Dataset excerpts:
-- Opening Marker --
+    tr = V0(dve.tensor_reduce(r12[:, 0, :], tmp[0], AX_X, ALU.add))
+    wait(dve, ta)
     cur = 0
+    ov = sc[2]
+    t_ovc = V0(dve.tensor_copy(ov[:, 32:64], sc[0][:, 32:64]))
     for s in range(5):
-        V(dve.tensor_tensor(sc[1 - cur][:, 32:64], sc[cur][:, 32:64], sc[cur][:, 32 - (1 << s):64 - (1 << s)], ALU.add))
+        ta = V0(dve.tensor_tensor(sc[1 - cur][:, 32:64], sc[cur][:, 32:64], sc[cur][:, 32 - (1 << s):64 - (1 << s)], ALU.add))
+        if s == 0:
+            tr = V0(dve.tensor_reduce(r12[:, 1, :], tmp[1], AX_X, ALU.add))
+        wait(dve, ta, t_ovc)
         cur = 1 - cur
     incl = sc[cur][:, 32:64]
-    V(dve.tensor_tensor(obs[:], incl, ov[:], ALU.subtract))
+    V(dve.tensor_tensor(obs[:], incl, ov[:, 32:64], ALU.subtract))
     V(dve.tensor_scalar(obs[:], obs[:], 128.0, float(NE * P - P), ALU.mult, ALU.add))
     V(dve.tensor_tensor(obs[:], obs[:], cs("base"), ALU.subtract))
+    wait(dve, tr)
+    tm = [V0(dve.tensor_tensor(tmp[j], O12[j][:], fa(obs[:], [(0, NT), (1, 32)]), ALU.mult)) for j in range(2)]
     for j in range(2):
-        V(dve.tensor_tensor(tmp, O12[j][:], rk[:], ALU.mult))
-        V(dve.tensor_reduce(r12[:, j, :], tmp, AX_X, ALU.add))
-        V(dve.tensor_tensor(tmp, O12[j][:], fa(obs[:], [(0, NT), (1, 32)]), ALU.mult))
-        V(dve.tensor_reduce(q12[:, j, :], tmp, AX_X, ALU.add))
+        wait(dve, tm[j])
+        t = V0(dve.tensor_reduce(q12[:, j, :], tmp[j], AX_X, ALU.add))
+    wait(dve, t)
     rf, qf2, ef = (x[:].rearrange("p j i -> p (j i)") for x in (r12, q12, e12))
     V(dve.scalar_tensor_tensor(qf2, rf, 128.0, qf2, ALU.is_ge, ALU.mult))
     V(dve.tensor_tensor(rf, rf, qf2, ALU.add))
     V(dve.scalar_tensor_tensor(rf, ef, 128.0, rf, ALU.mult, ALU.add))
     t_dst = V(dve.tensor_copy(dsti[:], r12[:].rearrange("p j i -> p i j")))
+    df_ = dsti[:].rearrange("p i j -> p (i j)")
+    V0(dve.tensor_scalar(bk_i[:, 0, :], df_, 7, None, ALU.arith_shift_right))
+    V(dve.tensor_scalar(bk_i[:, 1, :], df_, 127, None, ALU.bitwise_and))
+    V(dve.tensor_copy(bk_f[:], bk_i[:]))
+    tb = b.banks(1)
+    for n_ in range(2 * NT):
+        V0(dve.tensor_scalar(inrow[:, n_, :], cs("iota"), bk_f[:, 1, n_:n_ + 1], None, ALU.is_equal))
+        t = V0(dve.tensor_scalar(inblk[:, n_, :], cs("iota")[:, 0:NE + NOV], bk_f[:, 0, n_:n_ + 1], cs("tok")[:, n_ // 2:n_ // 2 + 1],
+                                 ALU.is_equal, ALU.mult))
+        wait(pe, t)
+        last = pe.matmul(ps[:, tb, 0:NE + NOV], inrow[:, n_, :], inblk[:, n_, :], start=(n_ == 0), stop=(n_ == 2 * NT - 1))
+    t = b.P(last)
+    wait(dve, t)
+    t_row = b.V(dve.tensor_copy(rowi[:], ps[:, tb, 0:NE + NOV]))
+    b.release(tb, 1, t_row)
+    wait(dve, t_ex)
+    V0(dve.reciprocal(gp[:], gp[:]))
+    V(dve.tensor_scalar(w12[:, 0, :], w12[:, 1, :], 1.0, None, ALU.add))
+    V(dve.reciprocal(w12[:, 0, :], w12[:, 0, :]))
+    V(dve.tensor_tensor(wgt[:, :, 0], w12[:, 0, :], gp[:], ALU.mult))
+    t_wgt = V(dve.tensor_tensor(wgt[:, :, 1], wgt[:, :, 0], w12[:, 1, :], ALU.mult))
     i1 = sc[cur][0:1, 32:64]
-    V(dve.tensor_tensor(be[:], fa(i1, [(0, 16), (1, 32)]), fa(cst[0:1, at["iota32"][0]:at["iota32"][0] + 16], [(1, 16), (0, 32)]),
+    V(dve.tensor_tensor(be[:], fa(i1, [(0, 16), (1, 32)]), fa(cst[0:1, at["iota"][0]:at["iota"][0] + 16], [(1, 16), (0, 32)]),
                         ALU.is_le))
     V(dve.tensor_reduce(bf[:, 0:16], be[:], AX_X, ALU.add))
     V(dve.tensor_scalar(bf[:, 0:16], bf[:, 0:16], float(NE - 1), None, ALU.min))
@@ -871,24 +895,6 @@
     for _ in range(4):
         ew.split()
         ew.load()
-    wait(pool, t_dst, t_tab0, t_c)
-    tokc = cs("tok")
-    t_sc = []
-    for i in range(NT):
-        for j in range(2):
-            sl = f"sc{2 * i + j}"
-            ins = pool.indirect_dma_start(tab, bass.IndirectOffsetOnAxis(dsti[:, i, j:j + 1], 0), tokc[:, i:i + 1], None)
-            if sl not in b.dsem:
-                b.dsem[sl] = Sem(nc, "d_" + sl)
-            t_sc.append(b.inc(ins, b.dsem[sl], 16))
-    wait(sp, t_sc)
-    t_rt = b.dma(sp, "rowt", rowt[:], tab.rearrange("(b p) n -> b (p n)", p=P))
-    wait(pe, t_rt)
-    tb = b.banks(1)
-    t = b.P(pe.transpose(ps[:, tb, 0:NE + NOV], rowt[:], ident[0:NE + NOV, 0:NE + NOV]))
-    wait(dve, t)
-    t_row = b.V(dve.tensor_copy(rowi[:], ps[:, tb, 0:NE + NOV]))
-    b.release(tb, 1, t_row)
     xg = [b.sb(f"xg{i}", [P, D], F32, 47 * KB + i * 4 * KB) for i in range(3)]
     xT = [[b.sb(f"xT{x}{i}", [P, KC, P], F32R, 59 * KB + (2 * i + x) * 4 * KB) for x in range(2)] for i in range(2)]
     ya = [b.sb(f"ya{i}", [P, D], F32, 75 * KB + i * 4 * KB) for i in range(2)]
-- Closing Marker --
◆ Aim of the exercise
Give back exactly the lines from the beginning of the records through the line containing "7, None, ALU.arith_shift_right))", and only those.

◆ Solution for this task
+    tr = V0(dve.tensor_reduce(r12[:, 0, :], tmp[0], AX_X, ALU.add))
+    wait(dve, ta)
     cur = 0
+    ov = sc[2]
+    t_ovc = V0(dve.tensor_copy(ov[:, 32:64], sc[0][:, 32:64]))
     for s in range(5):
-        V(dve.tensor_tensor(sc[1 - cur][:, 32:64], sc[cur][:, 32:64], sc[cur][:, 32 - (1 << s):64 - (1 << s)], ALU.add))
+        ta = V0(dve.tensor_tensor(sc[1 - cur][:, 32:64], sc[cur][:, 32:64], sc[cur][:, 32 - (1 << s):64 - (1 << s)], ALU.add))
+        if s == 0:
+            tr = V0(dve.tensor_reduce(r12[:, 1, :], tmp[1], AX_X, ALU.add))
+        wait(dve, ta, t_ovc)
         cur = 1 - cur
     incl = sc[cur][:, 32:64]
-    V(dve.tensor_tensor(obs[:], incl, ov[:], ALU.subtract))
+    V(dve.tensor_tensor(obs[:], incl, ov[:, 32:64], ALU.subtract))
     V(dve.tensor_scalar(obs[:], obs[:], 128.0, float(NE * P - P), ALU.mult, ALU.add))
     V(dve.tensor_tensor(obs[:], obs[:], cs("base"), ALU.subtract))
+    wait(dve, tr)
+    tm = [V0(dve.tensor_tensor(tmp[j], O12[j][:], fa(obs[:], [(0, NT), (1, 32)]), ALU.mult)) for j in range(2)]
     for j in range(2):
-        V(dve.tensor_tensor(tmp, O12[j][:], rk[:], ALU.mult))
-        V(dve.tensor_reduce(r12[:, j, :], tmp, AX_X, ALU.add))
-        V(dve.tensor_tensor(tmp, O12[j][:], fa(obs[:], [(0, NT), (1, 32)]), ALU.mult))
-        V(dve.tensor_reduce(q12[:, j, :], tmp, AX_X, ALU.add))
+        wait(dve, tm[j])
+        t = V0(dve.tensor_reduce(q12[:, j, :], tmp[j], AX_X, ALU.add))
+    wait(dve, t)
     rf, qf2, ef = (x[:].rearrange("p j i -> p (j i)") for x in (r12, q12, e12))
     V(dve.scalar_tensor_tensor(qf2, rf, 128.0, qf2, ALU.is_ge, ALU.mult))
     V(dve.tensor_tensor(rf, rf, qf2, ALU.add))
     V(dve.scalar_tensor_tensor(rf, ef, 128.0, rf, ALU.mult, ALU.add))
     t_dst = V(dve.tensor_copy(dsti[:], r12[:].rearrange("p j i -> p i j")))
+    df_ = dsti[:].rearrange("p i j -> p (i j)")
+    V0(dve.tensor_scalar(bk_i[:, 0, :], df_, 7, None, ALU.arith_shift_right))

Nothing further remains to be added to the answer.